Assigned task:
Could you copy every line of the data that contains the word "program"?

Collected data entries:
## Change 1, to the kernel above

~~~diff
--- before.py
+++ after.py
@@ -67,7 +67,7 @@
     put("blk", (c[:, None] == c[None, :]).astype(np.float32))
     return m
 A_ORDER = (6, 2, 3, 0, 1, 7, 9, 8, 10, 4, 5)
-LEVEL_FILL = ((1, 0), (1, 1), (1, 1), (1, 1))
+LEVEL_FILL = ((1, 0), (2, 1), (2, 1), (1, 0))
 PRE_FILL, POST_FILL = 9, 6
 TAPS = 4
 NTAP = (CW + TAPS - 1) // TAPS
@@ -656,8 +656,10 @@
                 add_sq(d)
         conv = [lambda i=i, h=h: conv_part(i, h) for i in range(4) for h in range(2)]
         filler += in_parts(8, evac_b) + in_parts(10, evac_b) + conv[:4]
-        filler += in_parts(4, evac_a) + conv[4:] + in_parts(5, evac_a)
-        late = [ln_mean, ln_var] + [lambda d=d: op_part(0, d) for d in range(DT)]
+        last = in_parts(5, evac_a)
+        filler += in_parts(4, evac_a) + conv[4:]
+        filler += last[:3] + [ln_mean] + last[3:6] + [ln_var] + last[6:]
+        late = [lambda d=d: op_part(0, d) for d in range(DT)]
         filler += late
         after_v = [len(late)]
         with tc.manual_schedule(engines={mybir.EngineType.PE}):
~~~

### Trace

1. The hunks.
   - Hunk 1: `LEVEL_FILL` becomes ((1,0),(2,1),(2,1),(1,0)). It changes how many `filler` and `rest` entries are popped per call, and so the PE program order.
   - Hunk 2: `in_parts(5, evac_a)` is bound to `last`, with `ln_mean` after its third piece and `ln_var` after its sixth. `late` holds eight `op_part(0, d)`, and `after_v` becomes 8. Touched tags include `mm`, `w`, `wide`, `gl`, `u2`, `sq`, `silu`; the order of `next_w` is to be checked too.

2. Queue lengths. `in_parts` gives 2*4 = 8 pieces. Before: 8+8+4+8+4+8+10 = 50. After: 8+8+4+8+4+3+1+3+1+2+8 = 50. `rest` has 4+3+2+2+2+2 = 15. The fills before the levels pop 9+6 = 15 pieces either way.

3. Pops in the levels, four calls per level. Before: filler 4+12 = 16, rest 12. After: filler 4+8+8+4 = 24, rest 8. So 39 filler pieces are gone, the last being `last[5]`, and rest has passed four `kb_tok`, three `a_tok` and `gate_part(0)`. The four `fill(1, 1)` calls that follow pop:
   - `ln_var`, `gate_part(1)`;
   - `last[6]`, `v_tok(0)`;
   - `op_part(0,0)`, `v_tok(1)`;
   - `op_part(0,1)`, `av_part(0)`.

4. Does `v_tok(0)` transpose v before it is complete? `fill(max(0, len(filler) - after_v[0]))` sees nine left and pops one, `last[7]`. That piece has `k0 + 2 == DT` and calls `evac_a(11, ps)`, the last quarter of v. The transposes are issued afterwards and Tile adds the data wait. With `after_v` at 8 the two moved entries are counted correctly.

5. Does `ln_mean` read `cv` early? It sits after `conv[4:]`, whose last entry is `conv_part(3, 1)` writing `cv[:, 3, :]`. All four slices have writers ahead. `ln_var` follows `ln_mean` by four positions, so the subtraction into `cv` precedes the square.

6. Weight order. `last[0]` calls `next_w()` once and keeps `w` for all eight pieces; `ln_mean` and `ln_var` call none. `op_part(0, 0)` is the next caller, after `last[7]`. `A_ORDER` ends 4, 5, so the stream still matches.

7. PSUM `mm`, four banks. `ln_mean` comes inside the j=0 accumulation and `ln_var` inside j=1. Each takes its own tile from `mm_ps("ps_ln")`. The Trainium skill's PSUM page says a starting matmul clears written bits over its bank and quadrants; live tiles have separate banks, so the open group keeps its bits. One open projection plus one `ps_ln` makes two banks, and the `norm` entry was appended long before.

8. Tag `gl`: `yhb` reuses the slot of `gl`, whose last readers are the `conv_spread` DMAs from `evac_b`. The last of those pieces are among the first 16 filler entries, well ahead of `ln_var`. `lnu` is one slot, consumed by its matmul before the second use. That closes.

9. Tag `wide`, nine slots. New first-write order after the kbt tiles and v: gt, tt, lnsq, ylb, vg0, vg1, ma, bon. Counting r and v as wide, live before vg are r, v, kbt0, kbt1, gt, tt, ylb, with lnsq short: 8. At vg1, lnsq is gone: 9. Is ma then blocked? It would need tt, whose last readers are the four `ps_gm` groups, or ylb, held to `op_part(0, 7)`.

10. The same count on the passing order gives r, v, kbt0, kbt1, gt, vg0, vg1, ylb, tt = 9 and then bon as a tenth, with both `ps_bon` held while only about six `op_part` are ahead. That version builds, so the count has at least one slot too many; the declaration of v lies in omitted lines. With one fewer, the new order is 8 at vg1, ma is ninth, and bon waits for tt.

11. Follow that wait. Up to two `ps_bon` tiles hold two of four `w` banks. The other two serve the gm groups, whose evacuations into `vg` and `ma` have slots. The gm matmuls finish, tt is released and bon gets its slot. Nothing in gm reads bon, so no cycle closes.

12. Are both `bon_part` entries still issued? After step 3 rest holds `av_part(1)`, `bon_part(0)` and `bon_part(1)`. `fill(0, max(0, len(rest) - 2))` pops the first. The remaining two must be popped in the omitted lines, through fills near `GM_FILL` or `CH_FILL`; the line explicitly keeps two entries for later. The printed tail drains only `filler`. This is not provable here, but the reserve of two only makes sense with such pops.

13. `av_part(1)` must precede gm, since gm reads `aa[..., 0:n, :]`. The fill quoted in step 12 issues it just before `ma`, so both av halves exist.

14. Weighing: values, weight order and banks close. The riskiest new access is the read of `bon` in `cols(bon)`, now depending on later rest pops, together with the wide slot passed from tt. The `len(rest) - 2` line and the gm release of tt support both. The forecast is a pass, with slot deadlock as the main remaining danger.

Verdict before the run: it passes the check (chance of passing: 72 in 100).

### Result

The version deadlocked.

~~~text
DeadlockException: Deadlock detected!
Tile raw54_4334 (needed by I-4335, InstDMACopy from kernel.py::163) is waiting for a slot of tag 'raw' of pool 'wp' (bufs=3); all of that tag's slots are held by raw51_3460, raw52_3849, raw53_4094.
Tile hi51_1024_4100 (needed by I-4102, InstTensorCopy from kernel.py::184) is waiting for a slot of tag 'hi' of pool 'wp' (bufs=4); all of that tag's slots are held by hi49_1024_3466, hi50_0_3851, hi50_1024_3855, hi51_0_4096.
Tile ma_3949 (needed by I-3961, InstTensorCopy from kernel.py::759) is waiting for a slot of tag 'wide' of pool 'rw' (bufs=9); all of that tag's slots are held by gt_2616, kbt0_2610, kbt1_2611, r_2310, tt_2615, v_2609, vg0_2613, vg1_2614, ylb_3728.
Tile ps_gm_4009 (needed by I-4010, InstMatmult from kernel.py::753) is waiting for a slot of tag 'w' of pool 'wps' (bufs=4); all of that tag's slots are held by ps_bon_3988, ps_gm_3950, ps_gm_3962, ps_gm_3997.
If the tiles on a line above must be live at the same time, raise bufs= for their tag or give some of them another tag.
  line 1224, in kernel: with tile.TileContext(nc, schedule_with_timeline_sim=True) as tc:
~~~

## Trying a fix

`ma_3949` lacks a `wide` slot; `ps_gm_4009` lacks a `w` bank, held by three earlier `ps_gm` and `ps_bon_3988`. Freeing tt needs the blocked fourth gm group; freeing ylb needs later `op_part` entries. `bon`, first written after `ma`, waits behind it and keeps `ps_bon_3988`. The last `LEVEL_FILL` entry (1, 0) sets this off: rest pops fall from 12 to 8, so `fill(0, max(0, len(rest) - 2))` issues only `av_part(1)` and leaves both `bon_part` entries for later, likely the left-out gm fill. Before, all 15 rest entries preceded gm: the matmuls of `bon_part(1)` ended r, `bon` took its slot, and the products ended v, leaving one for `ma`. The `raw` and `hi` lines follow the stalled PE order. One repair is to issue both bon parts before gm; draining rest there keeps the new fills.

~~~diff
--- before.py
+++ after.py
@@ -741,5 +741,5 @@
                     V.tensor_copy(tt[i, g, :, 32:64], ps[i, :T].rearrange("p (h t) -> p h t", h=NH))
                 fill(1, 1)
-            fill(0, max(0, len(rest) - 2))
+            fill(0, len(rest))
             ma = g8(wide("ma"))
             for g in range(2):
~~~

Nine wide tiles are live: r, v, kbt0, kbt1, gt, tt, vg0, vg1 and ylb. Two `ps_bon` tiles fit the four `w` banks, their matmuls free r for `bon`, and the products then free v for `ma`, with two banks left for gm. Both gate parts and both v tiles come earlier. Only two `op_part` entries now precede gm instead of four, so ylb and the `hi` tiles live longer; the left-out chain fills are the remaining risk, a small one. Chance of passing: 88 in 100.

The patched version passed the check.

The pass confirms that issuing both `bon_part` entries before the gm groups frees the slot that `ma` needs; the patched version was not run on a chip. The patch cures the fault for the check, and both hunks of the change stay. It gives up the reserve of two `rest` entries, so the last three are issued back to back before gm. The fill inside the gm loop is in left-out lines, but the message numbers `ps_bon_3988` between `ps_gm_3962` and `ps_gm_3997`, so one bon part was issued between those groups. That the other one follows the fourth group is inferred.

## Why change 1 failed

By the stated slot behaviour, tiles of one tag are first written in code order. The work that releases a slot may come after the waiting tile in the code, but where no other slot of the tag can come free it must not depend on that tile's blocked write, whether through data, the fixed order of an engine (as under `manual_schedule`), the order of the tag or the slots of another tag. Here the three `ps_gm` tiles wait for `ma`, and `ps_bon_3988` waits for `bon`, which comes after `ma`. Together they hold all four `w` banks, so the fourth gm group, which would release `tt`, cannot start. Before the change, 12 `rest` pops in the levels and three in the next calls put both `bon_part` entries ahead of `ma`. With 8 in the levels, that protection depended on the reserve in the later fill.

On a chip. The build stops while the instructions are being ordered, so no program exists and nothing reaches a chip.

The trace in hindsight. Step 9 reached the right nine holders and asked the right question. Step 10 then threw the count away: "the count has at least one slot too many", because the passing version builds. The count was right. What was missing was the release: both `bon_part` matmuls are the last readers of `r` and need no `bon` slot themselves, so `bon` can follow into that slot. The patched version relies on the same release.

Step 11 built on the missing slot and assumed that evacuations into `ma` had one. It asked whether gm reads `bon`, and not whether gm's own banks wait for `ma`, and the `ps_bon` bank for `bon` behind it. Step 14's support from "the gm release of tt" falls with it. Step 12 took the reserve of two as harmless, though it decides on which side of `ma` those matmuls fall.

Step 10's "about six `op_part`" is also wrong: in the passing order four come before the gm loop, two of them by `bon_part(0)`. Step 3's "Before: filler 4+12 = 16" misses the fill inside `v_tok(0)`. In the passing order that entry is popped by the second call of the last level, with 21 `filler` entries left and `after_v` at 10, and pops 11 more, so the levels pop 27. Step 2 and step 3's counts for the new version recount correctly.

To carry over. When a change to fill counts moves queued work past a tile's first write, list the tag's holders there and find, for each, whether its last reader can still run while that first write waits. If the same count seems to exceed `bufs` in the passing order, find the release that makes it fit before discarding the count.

Solution to this problem:
   - Hunk 1: `LEVEL_FILL` becomes ((1,0),(2,1),(2,1),(1,0)). It changes how many `filler` and `rest` entries are popped per call, and so the PE program order.
On a chip. The build stops while the instructions are being ordered, so no program exists and nothing reaches a chip.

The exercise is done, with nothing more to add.